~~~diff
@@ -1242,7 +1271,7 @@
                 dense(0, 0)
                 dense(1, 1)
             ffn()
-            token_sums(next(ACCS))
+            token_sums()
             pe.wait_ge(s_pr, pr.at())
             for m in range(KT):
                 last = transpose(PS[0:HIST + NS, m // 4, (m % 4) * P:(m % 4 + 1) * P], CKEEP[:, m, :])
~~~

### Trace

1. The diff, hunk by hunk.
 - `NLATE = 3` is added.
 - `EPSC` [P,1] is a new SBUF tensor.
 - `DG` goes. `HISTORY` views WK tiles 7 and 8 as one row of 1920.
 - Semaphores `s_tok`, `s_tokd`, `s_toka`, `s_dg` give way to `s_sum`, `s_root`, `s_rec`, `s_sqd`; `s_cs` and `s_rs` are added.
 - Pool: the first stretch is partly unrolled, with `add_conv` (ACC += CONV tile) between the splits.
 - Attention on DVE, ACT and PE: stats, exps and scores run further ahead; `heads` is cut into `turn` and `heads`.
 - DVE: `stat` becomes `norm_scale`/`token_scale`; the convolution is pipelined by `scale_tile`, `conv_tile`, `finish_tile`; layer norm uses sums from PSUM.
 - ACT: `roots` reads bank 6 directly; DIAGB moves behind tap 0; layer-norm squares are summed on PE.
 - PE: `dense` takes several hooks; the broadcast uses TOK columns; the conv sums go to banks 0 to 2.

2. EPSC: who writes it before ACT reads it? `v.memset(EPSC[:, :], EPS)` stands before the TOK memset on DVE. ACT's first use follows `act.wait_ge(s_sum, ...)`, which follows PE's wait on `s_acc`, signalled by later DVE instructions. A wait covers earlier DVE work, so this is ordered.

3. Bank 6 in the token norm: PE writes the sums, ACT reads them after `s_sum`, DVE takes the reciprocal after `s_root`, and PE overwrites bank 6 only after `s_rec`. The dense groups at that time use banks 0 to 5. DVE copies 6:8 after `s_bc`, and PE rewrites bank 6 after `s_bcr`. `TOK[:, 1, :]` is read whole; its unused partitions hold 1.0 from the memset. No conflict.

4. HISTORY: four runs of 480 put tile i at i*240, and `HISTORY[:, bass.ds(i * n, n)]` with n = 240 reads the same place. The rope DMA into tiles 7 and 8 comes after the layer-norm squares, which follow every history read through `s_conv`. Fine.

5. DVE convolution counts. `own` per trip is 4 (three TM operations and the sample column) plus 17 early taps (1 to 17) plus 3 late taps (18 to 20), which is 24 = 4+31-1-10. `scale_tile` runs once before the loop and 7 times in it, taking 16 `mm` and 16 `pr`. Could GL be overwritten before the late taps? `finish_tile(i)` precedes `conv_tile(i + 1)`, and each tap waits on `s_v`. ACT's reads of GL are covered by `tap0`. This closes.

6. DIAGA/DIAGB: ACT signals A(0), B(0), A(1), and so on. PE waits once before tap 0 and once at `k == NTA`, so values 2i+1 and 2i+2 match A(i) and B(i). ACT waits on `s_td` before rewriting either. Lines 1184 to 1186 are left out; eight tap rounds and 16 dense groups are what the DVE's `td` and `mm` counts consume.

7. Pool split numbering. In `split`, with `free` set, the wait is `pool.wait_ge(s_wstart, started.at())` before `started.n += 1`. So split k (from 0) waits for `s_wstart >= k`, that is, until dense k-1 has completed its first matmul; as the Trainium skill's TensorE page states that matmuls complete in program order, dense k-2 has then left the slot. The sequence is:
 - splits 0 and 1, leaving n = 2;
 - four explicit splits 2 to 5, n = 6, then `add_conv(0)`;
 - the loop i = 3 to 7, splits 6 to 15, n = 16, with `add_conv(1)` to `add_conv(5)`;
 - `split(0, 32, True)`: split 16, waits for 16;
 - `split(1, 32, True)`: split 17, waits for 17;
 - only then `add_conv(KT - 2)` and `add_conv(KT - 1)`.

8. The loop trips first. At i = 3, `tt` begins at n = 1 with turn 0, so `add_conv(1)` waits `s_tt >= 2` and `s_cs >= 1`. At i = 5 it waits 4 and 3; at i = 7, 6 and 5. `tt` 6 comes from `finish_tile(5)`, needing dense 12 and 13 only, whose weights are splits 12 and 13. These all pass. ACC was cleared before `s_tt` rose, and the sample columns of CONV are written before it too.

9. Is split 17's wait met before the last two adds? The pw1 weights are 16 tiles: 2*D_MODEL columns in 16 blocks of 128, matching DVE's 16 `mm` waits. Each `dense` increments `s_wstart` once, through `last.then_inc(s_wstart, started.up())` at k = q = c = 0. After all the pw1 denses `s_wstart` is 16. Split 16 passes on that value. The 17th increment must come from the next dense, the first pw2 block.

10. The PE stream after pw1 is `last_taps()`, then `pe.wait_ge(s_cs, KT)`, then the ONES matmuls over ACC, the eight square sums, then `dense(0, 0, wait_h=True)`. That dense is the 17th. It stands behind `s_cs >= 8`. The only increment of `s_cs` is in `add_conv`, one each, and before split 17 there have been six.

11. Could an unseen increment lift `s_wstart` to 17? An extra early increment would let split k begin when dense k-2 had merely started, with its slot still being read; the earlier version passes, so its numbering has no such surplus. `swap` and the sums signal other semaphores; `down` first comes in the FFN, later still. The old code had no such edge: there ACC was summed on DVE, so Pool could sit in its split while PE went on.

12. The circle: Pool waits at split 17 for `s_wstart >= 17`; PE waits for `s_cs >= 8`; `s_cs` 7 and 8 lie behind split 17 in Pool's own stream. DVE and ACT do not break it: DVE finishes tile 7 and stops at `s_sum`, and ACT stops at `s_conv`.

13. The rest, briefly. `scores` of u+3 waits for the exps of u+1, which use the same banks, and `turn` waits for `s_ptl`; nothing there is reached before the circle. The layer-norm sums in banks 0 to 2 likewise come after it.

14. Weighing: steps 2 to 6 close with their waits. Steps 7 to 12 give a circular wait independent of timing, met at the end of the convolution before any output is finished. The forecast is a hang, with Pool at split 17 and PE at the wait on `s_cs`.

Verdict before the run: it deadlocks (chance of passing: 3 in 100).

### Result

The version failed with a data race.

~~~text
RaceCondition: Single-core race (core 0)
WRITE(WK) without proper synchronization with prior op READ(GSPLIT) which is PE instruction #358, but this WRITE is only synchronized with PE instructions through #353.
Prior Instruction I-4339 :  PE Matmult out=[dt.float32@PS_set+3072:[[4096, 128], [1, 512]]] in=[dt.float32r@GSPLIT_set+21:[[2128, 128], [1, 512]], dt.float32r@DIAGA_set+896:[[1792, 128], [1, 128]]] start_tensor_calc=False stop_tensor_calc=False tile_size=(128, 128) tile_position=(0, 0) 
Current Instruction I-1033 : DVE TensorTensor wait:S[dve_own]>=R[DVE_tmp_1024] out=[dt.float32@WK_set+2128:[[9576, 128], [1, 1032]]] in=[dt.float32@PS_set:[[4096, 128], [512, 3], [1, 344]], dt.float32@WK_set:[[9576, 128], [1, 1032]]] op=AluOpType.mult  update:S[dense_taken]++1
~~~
- - - - -
■ **WHAT TO DO**: Go through the entries above and copy each line holding the string "four".

■ **ANSWER**:
4. HISTORY: four runs of 480 put tile i at i*240, and `HISTORY[:, bass.ds(i * n, n)]` with n = 240 reads the same place. The rope DMA into tiles 7 and 8 comes after the layer-norm squares, which follow every history read through `s_conv`. Fine.
 - four explicit splits 2 to 5, n = 6, then `add_conv(0)`;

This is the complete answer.